-------- Source records --------

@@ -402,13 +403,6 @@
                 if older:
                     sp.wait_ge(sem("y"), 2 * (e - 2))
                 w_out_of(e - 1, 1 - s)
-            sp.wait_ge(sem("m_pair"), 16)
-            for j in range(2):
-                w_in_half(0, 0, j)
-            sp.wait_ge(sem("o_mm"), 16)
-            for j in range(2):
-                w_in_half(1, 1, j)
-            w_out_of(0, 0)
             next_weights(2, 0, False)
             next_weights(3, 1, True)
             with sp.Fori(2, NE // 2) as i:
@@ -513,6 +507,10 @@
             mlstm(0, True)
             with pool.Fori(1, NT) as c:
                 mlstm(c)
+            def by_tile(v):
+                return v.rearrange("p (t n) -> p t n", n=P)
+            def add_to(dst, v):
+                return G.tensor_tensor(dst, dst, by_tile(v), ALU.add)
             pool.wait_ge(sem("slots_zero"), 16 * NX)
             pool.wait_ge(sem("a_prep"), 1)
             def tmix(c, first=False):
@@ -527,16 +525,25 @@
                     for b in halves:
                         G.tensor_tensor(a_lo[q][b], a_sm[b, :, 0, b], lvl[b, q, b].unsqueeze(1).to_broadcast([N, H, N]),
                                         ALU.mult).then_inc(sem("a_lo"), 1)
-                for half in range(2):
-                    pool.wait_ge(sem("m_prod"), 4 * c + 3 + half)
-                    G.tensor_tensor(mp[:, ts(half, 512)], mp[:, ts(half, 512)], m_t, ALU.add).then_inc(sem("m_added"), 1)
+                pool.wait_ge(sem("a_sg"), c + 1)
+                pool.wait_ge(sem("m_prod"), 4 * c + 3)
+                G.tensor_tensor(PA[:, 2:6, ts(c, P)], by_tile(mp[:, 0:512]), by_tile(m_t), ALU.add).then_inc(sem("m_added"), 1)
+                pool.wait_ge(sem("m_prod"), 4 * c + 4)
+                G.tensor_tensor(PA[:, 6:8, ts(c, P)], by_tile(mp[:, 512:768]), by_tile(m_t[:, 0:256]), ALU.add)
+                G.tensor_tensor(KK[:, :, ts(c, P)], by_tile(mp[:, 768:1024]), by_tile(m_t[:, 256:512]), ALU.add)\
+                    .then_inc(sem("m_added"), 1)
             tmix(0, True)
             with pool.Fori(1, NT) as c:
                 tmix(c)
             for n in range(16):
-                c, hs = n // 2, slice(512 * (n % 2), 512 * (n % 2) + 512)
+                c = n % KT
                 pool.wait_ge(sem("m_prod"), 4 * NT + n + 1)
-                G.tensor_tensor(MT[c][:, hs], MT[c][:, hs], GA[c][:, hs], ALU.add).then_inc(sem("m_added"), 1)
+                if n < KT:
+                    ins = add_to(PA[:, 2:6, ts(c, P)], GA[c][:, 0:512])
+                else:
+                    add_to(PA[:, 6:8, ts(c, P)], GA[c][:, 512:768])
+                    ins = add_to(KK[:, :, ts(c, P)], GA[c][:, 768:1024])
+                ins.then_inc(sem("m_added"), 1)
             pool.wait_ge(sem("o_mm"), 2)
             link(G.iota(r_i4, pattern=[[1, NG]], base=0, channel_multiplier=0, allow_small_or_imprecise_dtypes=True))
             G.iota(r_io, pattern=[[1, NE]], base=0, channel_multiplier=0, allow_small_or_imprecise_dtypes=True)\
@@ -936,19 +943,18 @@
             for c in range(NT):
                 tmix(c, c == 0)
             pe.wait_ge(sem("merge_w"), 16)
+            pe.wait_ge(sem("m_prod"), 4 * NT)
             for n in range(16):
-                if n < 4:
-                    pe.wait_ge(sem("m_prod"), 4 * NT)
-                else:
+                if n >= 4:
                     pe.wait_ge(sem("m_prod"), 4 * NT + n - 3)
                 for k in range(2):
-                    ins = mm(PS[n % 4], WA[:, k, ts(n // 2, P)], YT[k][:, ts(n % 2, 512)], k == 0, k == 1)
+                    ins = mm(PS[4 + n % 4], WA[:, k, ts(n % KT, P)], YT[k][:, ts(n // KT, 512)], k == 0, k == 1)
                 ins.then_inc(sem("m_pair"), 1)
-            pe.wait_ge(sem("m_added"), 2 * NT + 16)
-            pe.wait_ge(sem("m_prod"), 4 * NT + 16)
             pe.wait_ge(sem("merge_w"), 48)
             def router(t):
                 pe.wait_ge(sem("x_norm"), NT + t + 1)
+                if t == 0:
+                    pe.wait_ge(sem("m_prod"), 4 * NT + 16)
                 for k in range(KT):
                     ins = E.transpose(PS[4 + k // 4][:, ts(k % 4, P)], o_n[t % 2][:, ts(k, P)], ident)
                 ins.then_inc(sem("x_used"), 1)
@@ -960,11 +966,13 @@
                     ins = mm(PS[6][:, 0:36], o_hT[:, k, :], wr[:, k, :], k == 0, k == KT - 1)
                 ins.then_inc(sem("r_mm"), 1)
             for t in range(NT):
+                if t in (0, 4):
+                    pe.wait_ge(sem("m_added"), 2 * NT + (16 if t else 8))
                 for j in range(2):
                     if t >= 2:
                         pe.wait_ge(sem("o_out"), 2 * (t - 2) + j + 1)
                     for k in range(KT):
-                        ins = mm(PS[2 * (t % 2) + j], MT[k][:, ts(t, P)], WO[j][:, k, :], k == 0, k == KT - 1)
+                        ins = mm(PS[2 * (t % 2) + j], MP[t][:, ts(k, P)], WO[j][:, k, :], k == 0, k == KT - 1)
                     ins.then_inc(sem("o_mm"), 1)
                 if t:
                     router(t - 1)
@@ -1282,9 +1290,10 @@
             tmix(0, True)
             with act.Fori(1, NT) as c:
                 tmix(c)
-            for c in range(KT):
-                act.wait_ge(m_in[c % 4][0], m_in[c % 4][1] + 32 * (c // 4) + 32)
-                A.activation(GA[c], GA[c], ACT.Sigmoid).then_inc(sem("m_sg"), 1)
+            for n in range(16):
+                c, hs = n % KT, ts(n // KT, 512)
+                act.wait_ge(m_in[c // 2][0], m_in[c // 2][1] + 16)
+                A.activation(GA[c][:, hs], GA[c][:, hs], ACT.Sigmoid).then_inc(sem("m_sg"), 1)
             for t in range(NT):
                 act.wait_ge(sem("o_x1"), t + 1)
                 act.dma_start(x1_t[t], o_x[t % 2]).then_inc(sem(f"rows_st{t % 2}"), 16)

--------

**What you have to do:**
Using the data above, repeat exactly the lines that begin at the line with "ts(k, P)], WO[j][:, k, :], k" and end at the line with "-1282,9 +1290,10 @@", both ends included.

**Completed task:**
+                        ins = mm(PS[2 * (t % 2) + j], MP[t][:, ts(k, P)], WO[j][:, k, :], k == 0, k == KT - 1)
                     ins.then_inc(sem("o_mm"), 1)
                 if t:
                     router(t - 1)
@@ -1282,9 +1290,10 @@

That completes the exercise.